::: RAW DATA :::

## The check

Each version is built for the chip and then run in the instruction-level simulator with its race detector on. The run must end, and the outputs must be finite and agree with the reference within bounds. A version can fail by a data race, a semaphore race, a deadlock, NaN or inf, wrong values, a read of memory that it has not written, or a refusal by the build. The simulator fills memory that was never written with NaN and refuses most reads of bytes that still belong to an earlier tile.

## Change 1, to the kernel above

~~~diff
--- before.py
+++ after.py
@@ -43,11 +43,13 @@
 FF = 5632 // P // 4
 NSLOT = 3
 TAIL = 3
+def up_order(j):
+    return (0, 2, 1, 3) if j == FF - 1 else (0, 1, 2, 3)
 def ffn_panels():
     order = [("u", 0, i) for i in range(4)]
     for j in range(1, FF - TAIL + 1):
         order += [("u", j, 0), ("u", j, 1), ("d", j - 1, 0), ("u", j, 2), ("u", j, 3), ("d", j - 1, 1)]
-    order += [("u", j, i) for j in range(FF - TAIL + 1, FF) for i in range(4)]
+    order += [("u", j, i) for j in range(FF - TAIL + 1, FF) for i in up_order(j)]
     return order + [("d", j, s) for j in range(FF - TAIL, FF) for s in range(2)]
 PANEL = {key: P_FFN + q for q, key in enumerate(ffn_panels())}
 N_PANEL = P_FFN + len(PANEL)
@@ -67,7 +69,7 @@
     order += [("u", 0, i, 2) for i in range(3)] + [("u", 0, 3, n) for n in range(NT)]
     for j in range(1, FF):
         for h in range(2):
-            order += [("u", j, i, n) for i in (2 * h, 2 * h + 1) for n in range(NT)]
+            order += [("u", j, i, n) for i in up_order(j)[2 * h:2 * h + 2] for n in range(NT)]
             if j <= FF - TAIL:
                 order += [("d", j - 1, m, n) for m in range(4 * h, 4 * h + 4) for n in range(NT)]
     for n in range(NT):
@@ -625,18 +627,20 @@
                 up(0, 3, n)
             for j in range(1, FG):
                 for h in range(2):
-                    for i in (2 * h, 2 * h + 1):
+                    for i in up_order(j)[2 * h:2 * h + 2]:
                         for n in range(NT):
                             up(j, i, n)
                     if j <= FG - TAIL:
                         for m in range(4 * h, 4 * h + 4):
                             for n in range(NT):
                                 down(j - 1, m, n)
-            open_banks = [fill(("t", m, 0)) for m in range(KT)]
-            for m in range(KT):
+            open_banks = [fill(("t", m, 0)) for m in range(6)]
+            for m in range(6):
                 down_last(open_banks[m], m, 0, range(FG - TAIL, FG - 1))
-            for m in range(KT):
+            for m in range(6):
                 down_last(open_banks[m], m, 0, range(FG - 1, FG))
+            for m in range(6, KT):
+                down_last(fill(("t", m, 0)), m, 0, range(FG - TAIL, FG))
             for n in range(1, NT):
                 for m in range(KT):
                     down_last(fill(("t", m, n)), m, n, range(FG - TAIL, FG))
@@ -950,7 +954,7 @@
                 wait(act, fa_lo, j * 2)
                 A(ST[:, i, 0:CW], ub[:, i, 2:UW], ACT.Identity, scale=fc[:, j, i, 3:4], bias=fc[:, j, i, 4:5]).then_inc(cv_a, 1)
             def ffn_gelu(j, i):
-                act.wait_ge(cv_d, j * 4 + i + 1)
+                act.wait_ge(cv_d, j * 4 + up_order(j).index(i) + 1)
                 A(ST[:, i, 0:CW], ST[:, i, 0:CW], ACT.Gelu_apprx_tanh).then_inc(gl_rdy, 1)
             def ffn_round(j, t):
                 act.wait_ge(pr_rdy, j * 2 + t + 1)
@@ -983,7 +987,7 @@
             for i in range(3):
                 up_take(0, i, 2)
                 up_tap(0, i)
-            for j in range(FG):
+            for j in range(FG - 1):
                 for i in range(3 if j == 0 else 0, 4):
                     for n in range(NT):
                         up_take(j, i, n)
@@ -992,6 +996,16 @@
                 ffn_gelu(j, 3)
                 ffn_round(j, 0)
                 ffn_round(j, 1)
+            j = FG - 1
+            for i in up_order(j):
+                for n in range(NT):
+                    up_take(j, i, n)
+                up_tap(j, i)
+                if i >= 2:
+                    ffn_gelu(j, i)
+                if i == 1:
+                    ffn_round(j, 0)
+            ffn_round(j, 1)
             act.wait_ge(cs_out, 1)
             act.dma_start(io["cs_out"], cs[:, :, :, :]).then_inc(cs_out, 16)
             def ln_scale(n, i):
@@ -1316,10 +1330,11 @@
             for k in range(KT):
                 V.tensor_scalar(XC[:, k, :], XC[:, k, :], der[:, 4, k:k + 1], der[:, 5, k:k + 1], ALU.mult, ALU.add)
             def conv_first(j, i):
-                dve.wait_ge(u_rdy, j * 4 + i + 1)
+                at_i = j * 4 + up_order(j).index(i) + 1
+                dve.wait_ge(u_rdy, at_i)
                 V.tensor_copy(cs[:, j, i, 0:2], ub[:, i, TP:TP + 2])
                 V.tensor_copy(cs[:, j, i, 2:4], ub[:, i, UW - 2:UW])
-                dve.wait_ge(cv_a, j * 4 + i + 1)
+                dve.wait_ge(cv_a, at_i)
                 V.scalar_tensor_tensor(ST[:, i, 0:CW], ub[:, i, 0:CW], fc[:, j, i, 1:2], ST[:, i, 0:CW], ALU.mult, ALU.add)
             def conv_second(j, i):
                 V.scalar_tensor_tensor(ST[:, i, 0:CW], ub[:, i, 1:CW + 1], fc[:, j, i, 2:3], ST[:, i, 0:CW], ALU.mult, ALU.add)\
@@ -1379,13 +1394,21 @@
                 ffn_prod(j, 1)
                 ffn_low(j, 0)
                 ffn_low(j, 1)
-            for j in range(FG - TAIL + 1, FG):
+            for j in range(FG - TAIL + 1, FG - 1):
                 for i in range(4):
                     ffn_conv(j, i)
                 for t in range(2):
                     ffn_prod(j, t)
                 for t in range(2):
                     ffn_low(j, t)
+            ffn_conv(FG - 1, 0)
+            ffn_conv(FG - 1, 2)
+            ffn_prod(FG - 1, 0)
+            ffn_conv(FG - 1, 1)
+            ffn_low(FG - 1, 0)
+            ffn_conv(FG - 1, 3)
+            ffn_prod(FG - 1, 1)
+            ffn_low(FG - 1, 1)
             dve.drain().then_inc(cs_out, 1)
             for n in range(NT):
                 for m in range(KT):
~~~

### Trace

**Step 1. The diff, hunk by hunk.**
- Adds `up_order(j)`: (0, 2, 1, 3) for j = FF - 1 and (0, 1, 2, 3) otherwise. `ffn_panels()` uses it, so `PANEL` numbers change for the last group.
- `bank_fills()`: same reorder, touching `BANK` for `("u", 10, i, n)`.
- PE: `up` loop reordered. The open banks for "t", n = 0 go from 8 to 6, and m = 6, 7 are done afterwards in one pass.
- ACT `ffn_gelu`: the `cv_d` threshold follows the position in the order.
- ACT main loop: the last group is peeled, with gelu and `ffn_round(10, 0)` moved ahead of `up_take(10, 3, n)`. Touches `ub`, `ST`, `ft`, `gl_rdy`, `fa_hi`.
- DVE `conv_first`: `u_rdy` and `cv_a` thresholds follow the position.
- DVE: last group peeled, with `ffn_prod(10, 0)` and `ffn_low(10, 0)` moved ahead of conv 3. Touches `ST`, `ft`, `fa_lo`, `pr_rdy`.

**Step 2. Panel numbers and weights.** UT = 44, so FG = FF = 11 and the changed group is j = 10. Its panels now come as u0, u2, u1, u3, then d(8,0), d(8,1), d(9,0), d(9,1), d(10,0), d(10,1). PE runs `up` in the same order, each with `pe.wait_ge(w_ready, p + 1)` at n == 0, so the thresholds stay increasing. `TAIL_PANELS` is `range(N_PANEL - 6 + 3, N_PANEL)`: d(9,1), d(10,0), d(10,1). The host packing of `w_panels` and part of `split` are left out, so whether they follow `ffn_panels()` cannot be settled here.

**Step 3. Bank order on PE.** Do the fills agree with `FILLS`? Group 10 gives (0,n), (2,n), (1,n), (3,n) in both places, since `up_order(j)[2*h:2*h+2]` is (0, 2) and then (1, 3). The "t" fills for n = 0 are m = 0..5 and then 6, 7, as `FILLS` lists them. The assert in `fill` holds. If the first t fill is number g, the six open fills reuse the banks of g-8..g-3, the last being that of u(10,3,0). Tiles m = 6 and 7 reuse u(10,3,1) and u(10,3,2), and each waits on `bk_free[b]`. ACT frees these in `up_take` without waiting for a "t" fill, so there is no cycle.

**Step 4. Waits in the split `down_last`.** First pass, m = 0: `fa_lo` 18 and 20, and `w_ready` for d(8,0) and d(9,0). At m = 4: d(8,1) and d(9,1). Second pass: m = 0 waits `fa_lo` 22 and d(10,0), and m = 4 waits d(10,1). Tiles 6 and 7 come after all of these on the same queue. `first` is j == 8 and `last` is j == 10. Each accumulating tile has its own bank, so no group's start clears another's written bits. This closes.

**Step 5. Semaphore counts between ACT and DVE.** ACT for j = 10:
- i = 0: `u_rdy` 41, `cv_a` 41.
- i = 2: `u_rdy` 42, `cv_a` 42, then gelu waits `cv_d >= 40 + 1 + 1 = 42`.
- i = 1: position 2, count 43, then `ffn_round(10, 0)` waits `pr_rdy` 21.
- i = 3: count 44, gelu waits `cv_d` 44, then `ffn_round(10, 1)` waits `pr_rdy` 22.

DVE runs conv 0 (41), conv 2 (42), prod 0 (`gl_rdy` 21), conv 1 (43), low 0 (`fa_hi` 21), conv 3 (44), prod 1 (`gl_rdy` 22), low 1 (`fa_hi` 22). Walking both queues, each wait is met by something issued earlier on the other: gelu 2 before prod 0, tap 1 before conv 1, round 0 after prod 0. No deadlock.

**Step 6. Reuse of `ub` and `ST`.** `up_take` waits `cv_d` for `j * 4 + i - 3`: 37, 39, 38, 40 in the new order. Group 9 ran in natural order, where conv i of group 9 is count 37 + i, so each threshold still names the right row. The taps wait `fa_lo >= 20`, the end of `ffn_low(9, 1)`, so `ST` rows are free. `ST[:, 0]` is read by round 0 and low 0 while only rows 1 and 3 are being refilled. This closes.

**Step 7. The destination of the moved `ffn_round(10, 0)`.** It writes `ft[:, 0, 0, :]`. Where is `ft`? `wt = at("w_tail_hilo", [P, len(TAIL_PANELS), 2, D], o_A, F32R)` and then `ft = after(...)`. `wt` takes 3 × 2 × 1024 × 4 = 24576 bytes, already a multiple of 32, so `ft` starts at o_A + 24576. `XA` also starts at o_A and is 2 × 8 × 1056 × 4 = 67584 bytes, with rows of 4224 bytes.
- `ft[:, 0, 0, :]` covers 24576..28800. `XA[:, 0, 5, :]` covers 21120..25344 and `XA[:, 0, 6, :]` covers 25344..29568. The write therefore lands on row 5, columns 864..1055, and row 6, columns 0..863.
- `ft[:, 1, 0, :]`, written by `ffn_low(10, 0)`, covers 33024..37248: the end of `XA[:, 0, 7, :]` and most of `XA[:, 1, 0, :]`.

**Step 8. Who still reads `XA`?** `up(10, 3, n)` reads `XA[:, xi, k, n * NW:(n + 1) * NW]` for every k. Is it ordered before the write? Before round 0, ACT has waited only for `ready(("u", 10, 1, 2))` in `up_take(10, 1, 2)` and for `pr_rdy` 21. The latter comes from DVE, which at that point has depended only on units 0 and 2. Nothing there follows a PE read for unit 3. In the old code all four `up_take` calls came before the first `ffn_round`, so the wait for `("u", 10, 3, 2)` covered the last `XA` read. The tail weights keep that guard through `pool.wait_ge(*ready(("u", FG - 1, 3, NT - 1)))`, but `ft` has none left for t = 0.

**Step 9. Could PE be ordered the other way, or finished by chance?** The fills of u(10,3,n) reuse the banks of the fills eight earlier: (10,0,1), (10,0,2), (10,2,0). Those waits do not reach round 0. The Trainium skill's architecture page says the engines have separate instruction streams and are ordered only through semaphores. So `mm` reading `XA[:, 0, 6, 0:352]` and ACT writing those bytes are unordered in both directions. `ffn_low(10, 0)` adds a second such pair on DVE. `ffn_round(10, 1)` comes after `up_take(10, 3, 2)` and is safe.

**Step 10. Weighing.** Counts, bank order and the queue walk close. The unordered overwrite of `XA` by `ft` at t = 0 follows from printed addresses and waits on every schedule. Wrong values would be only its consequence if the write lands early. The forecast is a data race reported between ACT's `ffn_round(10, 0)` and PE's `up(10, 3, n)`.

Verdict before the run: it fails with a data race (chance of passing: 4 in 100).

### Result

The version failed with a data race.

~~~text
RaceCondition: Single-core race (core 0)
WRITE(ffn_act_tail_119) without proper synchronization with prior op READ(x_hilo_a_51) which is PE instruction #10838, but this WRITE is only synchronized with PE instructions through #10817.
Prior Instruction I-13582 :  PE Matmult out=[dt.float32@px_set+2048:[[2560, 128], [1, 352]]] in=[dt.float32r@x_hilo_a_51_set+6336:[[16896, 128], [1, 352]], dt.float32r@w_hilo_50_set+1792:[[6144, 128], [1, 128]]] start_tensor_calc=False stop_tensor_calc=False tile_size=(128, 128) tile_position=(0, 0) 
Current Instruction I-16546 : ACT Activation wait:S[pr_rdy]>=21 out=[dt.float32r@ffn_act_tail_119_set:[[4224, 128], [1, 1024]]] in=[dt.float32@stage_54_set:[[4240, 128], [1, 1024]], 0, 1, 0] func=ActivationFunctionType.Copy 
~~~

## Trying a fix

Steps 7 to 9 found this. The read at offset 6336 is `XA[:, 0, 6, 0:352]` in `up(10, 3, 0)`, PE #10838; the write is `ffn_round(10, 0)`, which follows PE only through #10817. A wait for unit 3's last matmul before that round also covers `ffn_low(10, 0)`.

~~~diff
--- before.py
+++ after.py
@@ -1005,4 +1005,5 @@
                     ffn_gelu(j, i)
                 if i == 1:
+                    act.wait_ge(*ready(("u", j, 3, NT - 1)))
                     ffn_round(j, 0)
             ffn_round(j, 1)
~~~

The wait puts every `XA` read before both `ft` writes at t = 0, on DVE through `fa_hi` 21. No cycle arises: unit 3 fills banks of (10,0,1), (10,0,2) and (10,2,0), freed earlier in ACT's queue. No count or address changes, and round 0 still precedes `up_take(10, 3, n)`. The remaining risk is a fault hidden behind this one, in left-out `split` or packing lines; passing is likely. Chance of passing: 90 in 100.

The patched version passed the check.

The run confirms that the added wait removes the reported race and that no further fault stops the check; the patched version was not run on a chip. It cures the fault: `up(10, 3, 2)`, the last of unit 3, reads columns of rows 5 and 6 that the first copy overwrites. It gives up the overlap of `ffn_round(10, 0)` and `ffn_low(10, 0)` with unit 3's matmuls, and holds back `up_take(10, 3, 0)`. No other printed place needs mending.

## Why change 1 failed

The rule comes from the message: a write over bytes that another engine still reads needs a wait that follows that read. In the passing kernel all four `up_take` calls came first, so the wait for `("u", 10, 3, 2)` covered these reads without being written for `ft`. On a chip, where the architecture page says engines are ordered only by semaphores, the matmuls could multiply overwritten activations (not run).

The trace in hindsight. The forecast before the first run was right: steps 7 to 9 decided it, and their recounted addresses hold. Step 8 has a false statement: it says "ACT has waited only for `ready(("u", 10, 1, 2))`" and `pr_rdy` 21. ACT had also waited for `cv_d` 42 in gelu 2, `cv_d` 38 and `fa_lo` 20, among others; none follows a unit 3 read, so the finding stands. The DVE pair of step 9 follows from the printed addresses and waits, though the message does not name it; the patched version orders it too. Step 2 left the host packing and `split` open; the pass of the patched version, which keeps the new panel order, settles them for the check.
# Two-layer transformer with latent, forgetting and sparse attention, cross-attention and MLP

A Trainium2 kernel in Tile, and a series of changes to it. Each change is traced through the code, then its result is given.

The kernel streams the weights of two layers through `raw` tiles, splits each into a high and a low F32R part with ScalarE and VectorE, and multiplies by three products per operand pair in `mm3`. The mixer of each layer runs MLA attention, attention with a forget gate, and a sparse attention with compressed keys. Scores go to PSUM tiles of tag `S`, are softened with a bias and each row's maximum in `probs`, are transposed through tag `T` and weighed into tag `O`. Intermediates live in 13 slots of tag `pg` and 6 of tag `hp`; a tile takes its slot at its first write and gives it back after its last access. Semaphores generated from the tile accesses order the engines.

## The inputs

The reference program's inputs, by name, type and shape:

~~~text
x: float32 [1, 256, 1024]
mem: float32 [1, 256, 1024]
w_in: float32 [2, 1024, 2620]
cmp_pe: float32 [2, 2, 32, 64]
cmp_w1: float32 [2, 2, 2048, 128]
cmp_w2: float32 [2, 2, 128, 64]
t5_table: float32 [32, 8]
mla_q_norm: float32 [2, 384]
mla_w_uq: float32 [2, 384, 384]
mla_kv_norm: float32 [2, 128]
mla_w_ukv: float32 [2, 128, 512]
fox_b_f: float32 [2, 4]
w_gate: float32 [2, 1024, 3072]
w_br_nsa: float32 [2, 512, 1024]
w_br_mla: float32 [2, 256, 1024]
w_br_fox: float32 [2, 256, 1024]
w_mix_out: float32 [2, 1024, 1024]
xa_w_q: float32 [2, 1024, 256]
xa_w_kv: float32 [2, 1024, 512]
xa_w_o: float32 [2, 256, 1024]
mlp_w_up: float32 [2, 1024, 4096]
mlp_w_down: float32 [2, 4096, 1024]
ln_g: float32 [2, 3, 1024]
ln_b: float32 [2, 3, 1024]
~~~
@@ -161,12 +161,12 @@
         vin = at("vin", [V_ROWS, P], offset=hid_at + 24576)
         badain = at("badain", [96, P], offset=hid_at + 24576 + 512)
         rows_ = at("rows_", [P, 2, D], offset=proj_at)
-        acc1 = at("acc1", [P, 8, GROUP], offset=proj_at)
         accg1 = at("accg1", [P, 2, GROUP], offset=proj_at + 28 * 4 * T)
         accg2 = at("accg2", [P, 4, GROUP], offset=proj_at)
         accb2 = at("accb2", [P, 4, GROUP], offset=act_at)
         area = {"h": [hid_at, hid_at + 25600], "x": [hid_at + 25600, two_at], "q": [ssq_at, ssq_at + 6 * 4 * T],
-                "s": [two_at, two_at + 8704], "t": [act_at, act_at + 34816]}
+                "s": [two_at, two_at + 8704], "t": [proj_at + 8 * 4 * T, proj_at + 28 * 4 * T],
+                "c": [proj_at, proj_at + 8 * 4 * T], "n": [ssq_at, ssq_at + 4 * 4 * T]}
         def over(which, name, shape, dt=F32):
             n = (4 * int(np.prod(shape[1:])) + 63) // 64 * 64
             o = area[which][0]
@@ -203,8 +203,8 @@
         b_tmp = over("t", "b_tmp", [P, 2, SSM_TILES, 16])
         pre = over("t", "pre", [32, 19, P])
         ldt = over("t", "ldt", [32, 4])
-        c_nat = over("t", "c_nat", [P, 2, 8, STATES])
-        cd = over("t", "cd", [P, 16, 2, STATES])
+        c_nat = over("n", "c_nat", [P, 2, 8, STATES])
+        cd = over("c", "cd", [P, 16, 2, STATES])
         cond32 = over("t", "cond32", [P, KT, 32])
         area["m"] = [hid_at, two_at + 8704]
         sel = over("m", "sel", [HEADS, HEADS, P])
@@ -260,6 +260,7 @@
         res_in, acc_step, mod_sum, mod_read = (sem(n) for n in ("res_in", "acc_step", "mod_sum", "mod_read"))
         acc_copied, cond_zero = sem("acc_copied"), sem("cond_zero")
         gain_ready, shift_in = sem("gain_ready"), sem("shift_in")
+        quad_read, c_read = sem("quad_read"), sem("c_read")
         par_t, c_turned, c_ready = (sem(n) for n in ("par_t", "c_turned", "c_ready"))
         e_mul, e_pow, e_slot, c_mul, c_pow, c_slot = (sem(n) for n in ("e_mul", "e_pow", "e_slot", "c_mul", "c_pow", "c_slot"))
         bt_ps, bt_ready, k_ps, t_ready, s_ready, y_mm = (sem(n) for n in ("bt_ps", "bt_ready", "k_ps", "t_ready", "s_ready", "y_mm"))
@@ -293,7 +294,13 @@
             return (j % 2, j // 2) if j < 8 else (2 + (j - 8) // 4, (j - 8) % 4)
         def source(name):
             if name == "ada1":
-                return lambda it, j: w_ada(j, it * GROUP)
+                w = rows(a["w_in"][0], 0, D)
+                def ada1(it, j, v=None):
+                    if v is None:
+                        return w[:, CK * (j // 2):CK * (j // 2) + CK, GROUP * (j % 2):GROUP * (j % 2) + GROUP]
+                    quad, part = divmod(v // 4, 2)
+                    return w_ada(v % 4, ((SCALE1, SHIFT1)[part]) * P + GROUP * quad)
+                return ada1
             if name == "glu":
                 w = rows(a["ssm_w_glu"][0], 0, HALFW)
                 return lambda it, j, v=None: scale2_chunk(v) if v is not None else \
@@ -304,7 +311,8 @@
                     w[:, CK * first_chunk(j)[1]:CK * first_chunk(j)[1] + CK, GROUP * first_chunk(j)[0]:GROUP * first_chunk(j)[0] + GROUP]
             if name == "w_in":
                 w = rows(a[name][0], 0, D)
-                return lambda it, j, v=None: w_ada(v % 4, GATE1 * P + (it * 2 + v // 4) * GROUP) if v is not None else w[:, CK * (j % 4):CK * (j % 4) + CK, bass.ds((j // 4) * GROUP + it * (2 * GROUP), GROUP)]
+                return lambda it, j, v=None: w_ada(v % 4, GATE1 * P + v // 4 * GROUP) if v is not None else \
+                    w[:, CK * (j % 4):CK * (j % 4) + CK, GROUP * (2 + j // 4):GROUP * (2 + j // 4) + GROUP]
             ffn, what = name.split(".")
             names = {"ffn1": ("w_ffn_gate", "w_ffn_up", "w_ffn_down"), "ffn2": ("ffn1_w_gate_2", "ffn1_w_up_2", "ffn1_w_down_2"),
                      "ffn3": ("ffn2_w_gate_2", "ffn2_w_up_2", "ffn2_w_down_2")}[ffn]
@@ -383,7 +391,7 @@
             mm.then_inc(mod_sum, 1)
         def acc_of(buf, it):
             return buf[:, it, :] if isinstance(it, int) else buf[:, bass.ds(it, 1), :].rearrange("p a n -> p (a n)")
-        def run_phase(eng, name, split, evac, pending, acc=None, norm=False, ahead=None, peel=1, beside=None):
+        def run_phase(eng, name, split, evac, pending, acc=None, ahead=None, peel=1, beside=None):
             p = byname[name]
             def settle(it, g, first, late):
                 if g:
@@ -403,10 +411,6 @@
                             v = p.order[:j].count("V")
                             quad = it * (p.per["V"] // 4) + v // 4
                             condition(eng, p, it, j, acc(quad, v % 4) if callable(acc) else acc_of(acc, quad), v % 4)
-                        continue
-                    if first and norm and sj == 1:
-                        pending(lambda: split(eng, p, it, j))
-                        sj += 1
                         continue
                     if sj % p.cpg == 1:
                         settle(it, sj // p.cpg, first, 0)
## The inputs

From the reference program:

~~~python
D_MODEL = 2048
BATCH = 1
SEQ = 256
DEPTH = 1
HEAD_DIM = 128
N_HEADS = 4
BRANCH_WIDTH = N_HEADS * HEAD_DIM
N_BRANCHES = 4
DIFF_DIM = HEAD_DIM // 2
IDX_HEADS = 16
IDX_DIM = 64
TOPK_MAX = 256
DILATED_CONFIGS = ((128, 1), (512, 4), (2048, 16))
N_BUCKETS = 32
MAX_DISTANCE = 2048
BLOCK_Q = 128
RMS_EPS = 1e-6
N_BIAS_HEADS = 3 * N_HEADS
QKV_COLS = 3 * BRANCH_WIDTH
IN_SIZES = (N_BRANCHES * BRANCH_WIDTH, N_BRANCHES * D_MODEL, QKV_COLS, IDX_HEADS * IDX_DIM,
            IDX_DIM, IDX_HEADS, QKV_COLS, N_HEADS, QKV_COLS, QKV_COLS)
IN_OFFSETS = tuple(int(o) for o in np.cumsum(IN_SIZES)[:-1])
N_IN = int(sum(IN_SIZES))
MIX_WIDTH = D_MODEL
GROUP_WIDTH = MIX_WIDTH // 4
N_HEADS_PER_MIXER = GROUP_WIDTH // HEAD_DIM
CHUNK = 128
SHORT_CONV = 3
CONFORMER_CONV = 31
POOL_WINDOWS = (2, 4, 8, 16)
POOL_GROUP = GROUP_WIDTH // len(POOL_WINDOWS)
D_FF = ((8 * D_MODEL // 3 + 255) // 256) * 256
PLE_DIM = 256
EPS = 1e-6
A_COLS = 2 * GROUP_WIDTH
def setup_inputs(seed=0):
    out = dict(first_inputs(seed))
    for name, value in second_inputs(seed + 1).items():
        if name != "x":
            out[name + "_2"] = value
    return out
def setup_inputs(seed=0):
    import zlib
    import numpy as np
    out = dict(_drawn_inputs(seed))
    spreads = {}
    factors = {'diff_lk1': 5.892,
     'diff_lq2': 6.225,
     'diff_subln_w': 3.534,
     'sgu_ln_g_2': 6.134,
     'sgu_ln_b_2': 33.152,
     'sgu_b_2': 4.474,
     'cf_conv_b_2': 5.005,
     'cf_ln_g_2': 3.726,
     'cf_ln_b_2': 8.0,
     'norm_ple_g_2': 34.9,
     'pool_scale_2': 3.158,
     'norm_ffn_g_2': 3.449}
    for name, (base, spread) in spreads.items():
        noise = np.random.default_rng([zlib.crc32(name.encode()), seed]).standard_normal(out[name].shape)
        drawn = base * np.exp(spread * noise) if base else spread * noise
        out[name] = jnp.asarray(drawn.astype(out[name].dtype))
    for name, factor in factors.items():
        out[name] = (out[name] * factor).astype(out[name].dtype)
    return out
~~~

:::

• WORK ORDER: From the records above, transcribe exactly the run of lines that opens with the line holding "4, GROUP], offset=proj_at)" and closes with the line holding "[proj_at, proj_at +", both included.

• OUTPUT FOR THIS TASK:
         accg2 = at("accg2", [P, 4, GROUP], offset=proj_at)
         accb2 = at("accb2", [P, 4, GROUP], offset=act_at)
         area = {"h": [hid_at, hid_at + 25600], "x": [hid_at + 25600, two_at], "q": [ssq_at, ssq_at + 6 * 4 * T],
-                "s": [two_at, two_at + 8704], "t": [act_at, act_at + 34816]}
+                "s": [two_at, two_at + 8704], "t": [proj_at + 8 * 4 * T, proj_at + 28 * 4 * T],
+                "c": [proj_at, proj_at + 8 * 4 * T], "n": [ssq_at, ssq_at + 4 * 4 * T]}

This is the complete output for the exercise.